- Exercise directions -
What lines in the data hold the string "moves"? Show them.

- Input data -
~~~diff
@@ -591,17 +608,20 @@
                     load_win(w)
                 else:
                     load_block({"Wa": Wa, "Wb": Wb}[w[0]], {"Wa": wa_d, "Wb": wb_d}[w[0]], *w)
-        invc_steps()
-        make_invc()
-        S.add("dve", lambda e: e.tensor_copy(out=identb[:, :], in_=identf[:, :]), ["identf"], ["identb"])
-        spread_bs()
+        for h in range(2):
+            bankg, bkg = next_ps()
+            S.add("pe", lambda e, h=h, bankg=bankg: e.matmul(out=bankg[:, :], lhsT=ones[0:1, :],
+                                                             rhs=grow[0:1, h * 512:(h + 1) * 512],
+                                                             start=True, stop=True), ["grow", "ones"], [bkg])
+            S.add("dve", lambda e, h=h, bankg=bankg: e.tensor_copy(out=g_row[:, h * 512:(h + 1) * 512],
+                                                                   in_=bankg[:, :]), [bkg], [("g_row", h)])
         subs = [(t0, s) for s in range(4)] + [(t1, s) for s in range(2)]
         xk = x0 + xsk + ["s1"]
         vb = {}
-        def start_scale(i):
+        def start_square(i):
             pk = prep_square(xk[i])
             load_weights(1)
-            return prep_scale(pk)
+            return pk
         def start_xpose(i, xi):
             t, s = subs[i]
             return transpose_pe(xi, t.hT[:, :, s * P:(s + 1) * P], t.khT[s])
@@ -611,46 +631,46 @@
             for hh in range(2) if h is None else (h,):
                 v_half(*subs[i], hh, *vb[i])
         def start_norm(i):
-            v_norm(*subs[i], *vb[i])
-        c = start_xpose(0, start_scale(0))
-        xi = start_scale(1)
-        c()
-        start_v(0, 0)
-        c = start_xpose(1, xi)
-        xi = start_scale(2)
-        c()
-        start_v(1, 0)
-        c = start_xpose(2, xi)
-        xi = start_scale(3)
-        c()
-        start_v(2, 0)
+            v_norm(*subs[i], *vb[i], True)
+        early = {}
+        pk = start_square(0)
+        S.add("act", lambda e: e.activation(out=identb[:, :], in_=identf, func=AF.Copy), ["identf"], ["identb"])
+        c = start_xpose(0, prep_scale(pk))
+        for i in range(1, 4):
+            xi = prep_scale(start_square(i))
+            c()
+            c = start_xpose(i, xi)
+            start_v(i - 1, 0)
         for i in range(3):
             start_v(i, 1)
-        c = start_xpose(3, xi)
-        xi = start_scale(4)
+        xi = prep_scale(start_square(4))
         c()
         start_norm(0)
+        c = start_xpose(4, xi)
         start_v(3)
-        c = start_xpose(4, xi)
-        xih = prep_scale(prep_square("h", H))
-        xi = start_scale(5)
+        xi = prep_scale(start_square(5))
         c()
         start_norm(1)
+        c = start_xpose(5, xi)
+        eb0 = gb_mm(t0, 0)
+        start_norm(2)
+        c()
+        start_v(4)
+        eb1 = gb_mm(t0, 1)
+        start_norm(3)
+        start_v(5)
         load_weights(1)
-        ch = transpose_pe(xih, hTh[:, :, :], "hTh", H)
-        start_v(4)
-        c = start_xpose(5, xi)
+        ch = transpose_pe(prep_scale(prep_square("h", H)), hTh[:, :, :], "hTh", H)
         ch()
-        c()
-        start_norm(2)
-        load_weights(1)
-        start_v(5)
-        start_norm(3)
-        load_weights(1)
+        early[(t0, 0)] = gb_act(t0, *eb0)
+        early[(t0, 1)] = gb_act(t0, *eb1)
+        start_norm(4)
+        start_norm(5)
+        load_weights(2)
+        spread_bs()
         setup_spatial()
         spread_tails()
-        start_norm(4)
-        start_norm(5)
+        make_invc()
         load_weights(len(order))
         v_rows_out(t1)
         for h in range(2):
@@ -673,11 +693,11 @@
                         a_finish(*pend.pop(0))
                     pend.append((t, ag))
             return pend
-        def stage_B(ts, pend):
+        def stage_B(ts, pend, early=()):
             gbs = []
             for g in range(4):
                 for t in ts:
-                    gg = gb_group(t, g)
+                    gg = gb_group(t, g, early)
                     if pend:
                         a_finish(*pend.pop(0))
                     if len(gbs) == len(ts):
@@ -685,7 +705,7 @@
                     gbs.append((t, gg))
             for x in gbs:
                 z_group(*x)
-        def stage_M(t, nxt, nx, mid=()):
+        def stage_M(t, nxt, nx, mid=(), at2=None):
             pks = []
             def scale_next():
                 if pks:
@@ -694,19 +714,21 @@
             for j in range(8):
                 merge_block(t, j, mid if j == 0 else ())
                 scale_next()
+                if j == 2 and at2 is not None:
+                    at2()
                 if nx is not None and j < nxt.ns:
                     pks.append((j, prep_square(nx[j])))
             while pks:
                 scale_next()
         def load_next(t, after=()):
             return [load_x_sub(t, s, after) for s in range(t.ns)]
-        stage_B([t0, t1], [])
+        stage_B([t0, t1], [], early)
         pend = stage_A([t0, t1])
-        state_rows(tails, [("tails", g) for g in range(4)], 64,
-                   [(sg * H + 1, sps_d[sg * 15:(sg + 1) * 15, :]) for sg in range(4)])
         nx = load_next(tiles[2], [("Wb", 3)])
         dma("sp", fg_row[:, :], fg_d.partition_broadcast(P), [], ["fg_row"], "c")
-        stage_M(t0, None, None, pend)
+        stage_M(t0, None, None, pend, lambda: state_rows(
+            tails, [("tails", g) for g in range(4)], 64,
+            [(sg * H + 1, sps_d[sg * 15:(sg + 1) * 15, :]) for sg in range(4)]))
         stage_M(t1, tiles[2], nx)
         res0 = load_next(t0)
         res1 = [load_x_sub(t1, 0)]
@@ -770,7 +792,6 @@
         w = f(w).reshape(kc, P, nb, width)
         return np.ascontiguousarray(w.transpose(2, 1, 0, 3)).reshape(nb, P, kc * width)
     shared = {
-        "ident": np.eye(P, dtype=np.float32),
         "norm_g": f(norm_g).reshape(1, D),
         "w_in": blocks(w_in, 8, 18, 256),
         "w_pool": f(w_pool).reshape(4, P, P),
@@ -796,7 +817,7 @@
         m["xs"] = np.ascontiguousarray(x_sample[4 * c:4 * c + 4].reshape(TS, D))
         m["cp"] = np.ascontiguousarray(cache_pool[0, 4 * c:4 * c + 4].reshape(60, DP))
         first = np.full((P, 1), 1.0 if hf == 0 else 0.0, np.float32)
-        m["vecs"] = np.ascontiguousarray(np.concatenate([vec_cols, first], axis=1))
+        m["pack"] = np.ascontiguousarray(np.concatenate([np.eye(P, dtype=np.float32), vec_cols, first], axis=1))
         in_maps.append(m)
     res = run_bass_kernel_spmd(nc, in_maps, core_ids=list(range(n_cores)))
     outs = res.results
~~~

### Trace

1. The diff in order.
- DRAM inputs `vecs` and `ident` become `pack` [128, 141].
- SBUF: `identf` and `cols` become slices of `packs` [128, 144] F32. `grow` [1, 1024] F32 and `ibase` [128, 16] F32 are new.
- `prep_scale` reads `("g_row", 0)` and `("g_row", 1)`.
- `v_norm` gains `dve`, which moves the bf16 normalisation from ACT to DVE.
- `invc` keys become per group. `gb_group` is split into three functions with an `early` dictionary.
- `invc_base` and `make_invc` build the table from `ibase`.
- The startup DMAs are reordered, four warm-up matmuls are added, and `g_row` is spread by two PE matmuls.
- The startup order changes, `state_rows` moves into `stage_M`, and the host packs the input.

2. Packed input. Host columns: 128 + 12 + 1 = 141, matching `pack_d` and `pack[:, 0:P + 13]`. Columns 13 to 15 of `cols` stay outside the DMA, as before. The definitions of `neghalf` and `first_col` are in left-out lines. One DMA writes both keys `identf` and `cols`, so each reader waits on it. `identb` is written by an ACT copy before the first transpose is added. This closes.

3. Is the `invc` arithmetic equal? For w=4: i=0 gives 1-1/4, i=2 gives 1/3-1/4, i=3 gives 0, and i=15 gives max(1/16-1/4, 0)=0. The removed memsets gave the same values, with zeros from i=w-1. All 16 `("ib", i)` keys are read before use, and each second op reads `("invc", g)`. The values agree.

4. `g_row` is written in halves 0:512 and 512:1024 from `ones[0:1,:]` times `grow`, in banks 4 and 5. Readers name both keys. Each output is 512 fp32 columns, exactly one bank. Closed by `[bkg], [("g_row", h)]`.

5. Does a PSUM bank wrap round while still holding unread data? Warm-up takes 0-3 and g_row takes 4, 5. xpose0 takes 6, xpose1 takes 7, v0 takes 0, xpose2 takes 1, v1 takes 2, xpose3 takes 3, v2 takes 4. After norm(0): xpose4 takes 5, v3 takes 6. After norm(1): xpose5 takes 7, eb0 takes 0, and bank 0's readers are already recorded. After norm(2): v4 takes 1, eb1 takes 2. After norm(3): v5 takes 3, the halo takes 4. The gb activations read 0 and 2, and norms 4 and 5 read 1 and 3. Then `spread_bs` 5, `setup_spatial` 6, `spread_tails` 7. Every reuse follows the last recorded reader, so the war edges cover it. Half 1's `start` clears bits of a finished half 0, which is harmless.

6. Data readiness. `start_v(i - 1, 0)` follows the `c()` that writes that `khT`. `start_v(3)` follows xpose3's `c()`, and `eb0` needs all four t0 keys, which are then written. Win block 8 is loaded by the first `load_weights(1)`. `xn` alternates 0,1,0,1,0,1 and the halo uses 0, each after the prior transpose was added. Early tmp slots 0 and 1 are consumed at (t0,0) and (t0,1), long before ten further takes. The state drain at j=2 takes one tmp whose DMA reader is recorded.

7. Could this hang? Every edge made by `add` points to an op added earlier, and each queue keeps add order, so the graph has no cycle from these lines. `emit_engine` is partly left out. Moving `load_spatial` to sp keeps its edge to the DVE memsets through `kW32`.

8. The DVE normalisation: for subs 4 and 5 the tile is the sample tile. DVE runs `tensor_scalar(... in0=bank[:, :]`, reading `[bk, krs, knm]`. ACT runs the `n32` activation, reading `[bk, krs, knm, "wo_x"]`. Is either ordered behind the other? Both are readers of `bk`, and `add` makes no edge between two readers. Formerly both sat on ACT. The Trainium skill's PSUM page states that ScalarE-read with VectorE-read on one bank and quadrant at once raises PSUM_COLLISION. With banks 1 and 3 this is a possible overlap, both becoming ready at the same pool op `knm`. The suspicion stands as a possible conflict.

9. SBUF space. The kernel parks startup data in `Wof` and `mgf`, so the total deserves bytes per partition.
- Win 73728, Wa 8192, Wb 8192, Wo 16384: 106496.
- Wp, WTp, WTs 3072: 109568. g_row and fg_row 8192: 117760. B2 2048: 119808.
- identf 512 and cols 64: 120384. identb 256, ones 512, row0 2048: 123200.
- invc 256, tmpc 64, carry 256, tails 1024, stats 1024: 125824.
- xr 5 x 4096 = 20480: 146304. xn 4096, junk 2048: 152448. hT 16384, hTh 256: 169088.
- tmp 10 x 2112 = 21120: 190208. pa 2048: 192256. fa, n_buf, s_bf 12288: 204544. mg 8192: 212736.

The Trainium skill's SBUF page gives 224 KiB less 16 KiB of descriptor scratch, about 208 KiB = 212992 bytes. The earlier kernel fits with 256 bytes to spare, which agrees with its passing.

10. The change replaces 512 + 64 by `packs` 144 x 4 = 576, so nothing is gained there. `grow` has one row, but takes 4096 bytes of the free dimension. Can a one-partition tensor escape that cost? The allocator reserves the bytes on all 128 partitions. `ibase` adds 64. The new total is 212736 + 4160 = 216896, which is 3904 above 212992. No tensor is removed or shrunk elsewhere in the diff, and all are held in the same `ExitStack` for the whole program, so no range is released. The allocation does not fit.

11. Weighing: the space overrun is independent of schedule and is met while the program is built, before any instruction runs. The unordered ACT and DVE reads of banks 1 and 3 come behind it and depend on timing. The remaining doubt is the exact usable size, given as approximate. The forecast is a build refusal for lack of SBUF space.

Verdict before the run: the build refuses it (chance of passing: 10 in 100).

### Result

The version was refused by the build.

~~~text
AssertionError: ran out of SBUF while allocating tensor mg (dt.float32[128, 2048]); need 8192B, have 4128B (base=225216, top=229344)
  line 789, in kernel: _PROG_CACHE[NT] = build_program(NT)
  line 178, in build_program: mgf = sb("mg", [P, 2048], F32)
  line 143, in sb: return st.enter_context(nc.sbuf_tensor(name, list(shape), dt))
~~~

- Exercise output -
- `v_norm` gains `dve`, which moves the bf16 normalisation from ACT to DVE.
- The startup order changes, `state_rows` moves into `stage_M`, and the host packs the input.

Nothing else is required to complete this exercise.